• [Task requirements]: A single figure is wanted: the count of lines below containing the string "SPLITS".

• [Material provided]:
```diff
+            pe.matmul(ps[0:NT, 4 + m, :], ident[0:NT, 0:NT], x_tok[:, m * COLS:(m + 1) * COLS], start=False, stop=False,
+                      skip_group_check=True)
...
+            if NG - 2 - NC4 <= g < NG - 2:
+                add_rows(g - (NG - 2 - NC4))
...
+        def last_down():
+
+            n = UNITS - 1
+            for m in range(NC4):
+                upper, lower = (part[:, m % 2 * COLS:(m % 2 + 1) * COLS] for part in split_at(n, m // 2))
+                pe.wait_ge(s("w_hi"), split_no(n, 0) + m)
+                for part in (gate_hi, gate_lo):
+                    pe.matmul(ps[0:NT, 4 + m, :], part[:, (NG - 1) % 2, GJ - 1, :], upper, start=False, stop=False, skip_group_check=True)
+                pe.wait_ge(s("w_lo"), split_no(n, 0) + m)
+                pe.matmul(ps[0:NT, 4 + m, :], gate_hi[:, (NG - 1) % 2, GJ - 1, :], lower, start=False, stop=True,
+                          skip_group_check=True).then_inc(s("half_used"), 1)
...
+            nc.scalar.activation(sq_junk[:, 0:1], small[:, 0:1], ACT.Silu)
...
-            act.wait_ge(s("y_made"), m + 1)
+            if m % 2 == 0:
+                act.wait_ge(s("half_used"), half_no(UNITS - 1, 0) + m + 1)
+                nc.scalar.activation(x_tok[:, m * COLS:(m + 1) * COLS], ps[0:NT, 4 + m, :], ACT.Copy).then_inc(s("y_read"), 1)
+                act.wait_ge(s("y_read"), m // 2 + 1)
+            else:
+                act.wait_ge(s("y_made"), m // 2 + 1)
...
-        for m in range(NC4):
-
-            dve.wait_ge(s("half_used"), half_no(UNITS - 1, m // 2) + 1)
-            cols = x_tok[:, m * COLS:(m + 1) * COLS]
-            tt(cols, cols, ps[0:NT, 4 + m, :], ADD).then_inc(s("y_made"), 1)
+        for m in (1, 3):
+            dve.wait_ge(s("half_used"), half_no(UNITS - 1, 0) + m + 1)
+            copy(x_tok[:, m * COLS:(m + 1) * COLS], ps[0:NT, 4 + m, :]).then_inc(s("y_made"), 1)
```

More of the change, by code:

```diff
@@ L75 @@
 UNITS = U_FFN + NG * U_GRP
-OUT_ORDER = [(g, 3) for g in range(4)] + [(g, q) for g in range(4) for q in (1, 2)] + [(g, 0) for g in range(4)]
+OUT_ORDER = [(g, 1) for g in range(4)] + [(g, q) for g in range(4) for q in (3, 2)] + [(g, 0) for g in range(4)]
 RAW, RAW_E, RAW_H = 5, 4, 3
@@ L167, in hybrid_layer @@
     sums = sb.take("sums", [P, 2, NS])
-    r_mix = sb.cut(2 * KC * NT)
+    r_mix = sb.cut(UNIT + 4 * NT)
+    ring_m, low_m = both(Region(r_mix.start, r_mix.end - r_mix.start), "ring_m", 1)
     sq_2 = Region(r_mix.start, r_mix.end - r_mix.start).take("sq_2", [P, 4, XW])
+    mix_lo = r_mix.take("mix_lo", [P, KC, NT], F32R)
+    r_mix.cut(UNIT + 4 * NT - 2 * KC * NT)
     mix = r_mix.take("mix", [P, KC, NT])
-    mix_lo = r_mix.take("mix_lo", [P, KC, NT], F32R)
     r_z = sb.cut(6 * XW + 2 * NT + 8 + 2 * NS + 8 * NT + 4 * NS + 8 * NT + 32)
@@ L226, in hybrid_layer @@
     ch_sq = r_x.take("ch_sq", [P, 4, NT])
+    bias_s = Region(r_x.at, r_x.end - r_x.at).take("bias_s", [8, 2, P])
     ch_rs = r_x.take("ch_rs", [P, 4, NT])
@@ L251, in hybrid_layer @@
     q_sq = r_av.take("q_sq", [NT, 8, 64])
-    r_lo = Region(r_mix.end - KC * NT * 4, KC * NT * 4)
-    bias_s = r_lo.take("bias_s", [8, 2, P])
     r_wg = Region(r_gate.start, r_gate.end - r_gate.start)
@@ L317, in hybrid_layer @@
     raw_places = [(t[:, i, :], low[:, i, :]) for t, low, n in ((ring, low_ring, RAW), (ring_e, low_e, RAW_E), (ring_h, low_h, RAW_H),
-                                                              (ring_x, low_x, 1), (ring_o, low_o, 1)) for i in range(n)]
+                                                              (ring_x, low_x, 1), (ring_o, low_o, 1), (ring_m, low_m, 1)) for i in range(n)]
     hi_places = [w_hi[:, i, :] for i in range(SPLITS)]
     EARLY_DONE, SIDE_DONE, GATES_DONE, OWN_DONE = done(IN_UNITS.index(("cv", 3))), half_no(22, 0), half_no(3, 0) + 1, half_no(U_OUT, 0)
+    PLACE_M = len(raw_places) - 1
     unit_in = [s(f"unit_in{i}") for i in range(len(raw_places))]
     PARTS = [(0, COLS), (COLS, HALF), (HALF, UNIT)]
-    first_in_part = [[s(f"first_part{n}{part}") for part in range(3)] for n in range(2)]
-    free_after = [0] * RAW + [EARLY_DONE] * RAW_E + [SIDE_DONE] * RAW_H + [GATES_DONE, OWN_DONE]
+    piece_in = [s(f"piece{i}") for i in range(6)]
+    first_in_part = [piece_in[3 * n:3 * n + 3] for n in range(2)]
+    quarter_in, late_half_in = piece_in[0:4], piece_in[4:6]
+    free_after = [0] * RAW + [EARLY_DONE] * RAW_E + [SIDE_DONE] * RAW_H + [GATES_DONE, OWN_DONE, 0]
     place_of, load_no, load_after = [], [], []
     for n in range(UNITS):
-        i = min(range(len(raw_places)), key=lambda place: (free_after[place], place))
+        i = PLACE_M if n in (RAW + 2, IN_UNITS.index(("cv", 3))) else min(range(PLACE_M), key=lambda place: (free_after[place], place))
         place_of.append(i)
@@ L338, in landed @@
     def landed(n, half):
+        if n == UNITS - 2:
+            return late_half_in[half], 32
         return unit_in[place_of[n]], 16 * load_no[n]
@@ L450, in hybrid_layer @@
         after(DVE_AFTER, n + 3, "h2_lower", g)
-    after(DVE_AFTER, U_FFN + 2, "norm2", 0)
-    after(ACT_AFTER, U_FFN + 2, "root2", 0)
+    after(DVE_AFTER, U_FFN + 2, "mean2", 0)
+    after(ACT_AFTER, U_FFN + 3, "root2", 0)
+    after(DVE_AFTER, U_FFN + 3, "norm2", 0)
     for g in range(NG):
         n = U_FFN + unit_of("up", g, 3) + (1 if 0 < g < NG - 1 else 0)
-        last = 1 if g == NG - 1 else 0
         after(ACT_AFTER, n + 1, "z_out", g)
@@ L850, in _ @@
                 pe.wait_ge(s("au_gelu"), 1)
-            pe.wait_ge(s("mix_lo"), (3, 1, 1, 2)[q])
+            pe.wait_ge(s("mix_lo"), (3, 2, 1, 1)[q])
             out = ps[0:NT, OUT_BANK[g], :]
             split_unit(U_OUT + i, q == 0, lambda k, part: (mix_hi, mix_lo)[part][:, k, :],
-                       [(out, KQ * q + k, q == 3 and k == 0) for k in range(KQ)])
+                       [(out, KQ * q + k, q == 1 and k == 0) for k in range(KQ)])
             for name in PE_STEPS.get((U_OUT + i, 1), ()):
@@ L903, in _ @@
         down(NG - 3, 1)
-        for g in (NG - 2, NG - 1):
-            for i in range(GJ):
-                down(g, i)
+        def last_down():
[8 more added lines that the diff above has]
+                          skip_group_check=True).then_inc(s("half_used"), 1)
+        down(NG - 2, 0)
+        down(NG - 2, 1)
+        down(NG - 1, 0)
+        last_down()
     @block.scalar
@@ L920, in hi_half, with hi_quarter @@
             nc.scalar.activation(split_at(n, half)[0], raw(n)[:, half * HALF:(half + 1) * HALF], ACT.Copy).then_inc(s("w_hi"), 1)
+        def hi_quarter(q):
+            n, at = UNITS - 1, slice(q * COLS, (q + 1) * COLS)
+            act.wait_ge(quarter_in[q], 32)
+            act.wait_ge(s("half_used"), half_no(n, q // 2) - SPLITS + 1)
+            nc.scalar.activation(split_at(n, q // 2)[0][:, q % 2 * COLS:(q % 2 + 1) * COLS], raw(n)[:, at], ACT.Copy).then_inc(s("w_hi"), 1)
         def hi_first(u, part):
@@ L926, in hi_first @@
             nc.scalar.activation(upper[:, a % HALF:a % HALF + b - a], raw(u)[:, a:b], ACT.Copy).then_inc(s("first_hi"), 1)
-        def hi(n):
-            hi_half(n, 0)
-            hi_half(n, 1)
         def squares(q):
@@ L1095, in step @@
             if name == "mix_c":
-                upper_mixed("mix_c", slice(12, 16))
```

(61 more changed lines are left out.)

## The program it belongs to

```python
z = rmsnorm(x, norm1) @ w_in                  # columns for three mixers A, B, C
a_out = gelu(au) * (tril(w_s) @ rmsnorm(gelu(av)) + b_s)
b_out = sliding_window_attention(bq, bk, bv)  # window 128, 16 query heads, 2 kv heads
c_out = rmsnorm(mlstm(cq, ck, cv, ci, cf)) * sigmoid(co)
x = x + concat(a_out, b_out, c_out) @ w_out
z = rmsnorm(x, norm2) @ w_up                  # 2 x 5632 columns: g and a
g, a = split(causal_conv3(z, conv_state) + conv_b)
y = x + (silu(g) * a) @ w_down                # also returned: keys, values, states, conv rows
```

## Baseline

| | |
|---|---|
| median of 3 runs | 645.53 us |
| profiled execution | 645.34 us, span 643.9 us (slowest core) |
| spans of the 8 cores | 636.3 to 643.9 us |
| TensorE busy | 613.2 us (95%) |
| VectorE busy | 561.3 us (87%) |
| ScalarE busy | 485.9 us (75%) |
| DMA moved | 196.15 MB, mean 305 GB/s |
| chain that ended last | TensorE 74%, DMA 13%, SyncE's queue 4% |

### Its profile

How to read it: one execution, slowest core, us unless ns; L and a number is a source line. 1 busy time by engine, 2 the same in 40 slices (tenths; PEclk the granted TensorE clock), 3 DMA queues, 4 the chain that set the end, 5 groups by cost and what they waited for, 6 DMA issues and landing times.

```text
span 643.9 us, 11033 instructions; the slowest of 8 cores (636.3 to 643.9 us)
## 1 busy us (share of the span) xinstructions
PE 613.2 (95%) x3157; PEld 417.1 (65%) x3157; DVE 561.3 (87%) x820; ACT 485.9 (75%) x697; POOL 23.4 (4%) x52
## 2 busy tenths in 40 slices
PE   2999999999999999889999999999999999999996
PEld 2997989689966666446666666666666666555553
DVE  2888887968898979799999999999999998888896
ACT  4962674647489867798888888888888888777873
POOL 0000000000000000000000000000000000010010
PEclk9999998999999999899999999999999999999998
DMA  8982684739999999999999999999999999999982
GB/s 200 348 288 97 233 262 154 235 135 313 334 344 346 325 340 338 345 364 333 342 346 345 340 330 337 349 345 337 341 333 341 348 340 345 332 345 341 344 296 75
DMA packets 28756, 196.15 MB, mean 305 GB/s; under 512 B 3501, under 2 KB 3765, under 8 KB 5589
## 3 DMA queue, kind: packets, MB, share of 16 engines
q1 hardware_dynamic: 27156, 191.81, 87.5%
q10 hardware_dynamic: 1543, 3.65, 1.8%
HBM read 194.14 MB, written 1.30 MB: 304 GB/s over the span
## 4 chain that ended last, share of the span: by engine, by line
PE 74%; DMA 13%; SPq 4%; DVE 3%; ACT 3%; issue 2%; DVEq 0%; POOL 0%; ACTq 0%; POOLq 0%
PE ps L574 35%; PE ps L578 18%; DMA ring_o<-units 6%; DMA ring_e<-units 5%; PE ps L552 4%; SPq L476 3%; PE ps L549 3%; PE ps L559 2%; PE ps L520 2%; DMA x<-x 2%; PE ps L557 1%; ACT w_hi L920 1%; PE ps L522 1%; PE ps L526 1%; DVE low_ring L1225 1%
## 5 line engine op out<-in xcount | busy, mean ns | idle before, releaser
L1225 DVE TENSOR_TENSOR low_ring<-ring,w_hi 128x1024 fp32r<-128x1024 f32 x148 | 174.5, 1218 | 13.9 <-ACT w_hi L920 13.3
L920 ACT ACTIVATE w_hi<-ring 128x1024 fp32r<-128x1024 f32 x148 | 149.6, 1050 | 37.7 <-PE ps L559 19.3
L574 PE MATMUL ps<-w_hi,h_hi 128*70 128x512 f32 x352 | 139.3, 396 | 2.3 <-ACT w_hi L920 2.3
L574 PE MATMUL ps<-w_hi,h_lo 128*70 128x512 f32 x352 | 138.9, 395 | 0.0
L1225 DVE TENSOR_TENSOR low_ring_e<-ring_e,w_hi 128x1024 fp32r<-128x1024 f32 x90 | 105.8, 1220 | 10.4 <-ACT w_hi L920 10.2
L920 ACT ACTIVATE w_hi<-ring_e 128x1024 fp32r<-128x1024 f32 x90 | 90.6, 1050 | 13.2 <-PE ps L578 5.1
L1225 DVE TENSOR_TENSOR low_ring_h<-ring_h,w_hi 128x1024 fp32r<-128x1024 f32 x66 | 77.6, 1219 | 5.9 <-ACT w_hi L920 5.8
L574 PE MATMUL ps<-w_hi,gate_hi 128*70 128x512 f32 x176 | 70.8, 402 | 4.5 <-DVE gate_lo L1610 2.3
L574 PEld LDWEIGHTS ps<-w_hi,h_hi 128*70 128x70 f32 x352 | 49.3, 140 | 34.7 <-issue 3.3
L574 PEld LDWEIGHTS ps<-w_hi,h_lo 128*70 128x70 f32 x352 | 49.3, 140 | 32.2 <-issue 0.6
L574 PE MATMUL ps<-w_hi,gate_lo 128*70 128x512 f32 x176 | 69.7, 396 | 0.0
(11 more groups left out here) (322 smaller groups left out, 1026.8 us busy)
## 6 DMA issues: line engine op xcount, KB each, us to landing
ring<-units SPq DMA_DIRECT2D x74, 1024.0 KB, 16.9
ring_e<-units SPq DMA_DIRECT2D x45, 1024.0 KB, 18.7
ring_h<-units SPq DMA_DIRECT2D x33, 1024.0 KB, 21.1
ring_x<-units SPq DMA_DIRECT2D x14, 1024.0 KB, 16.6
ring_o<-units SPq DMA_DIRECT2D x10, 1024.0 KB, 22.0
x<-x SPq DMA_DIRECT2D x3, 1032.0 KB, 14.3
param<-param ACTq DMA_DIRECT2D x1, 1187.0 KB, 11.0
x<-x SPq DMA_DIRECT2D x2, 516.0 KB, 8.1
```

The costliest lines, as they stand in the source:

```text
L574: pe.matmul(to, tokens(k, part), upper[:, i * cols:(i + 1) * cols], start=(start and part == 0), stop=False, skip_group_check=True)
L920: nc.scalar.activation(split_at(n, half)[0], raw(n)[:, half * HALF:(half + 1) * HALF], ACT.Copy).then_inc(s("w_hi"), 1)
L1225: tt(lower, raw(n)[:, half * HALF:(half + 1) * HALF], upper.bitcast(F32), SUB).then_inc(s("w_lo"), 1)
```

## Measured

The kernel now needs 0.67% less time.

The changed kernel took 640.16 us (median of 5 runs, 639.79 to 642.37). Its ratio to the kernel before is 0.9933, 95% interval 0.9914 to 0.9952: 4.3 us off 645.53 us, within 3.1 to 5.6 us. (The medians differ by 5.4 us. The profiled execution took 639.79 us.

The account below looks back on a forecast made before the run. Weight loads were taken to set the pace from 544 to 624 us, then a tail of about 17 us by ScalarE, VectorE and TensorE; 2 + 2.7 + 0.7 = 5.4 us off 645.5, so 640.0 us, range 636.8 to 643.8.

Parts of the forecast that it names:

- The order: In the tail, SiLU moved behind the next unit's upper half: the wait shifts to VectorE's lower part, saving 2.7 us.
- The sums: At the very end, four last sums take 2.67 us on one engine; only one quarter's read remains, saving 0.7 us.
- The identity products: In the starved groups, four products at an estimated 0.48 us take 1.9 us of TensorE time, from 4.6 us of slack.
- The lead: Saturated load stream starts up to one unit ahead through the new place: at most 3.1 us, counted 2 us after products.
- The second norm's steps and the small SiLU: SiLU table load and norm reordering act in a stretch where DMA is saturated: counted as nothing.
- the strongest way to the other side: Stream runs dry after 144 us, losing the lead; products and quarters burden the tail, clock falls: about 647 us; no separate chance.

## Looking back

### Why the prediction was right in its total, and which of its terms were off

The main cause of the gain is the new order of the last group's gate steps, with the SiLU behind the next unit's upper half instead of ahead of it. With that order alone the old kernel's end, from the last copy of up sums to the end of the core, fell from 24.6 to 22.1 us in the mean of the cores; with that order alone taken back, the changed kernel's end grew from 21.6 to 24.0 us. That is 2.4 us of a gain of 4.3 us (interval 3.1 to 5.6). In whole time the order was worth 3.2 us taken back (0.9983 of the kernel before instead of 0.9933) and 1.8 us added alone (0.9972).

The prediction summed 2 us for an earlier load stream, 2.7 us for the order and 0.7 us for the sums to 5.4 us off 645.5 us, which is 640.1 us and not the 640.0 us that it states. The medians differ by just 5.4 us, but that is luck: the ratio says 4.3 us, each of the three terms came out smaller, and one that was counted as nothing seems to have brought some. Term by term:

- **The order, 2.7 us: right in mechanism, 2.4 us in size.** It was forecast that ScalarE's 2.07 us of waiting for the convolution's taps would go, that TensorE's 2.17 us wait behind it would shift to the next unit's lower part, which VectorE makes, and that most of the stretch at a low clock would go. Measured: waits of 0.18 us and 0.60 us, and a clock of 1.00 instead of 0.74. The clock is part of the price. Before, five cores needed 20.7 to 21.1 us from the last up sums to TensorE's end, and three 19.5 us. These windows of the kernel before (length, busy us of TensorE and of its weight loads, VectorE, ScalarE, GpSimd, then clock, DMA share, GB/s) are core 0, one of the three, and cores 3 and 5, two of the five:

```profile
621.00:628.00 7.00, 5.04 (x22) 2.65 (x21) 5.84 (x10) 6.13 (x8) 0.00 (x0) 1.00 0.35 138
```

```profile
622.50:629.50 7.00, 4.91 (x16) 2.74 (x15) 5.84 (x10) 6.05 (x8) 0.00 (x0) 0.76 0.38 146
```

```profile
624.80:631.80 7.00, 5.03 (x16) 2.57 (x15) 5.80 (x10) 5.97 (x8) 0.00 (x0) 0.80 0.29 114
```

• [Solution]: 2